--- THE INPUT ---
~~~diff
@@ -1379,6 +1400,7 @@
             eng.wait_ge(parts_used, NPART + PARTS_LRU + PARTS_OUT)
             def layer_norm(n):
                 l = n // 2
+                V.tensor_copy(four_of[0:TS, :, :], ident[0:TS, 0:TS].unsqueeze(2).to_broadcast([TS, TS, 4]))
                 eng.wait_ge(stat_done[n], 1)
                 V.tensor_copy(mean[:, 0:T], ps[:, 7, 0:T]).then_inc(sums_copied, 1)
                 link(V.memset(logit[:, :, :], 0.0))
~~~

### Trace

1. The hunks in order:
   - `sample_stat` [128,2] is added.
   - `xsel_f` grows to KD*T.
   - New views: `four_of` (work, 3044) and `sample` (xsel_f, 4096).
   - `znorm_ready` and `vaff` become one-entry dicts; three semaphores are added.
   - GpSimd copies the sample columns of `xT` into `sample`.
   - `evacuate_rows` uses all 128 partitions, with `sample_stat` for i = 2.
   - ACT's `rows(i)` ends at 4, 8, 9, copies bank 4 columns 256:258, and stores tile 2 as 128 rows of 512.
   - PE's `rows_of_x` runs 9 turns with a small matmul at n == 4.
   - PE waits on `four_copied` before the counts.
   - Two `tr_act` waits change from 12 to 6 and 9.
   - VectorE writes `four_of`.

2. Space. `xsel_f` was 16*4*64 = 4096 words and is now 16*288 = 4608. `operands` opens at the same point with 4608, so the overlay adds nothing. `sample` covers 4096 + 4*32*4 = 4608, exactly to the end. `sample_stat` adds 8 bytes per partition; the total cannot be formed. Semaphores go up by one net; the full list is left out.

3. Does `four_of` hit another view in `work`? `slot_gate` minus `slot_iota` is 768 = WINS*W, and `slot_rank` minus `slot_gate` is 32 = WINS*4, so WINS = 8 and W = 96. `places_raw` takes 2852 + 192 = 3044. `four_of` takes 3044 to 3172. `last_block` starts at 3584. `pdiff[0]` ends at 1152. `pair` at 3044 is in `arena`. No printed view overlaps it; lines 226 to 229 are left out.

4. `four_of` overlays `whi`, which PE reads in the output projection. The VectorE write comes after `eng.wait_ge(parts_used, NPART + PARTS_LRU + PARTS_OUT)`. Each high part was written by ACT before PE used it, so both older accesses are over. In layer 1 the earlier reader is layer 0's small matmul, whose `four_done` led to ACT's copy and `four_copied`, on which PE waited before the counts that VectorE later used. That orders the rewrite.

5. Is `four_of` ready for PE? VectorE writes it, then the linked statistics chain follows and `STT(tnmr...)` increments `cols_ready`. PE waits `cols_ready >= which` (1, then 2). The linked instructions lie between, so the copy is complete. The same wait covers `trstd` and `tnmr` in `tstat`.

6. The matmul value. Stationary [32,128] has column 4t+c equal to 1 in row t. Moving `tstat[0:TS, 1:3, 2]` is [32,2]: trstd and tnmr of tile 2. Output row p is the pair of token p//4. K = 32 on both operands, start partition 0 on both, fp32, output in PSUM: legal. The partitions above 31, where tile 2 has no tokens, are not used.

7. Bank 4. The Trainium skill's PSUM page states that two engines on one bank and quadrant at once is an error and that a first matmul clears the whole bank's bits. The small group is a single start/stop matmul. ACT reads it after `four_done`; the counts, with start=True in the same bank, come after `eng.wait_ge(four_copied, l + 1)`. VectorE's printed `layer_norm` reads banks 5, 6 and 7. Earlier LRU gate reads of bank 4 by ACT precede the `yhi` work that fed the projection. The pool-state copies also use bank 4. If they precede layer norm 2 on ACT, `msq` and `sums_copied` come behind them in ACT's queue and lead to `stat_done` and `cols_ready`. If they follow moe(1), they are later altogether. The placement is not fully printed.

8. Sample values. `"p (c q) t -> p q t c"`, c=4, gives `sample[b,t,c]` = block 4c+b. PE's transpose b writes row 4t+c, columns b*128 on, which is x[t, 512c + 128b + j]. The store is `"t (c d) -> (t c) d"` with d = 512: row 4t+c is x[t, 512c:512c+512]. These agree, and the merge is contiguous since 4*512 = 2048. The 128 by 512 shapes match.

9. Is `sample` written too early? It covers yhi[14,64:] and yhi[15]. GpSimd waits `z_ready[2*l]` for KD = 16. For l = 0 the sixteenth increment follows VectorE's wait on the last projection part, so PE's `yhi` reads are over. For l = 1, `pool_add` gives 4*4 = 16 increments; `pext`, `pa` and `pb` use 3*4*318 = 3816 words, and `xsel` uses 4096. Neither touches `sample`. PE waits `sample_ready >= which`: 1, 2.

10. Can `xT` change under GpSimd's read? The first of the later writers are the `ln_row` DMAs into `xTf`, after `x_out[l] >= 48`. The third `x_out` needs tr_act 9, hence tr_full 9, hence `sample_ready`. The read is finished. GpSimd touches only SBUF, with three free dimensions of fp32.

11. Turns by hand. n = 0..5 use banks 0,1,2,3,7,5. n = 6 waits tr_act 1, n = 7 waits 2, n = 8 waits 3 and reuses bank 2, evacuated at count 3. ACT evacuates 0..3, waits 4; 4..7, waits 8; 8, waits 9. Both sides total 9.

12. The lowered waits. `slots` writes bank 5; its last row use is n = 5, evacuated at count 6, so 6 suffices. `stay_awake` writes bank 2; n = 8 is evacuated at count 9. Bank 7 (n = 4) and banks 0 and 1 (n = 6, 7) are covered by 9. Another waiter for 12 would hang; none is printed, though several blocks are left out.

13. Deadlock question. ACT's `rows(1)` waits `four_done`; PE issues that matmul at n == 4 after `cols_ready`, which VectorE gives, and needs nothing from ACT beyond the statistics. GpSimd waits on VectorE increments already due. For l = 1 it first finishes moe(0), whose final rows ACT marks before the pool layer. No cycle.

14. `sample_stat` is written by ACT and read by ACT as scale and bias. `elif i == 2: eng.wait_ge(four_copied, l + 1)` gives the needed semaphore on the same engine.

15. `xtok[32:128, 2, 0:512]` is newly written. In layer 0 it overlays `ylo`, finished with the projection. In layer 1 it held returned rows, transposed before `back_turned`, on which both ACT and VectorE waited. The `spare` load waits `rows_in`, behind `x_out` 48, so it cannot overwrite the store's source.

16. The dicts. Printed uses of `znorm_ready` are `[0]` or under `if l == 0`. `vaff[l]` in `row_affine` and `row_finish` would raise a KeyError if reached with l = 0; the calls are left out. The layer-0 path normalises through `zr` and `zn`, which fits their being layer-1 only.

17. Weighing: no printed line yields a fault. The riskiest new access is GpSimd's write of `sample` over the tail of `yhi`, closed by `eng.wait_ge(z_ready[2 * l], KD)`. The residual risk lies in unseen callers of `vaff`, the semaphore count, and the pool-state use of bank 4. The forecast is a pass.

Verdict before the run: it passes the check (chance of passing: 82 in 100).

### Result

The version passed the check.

--- TASK STATEMENT ---
Whenever a line in the records above contains the string "counts", copy that line.

--- RESULT OF THE TASK ---
   - PE waits on `four_copied` before the counts.
4. `four_of` overlays `whi`, which PE reads in the output projection. The VectorE write comes after `eng.wait_ge(parts_used, NPART + PARTS_LRU + PARTS_OUT)`. Each high part was written by ACT before PE used it, so both older accesses are over. In layer 1 the earlier reader is layer 0's small matmul, whose `four_done` led to ACT's copy and `four_copied`, on which PE waited before the counts that VectorE later used. That orders the rewrite.
7. Bank 4. The Trainium skill's PSUM page states that two engines on one bank and quadrant at once is an error and that a first matmul clears the whole bank's bits. The small group is a single start/stop matmul. ACT reads it after `four_done`; the counts, with start=True in the same bank, come after `eng.wait_ge(four_copied, l + 1)`. VectorE's printed `layer_norm` reads banks 5, 6 and 7. Earlier LRU gate reads of bank 4 by ACT precede the `yhi` work that fed the projection. The pool-state copies also use bank 4. If they precede layer norm 2 on ACT, `msq` and `sums_copied` come behind them in ACT's queue and lead to `stat_done` and `cols_ready`. If they follow moe(1), they are later altogether. The placement is not fully printed.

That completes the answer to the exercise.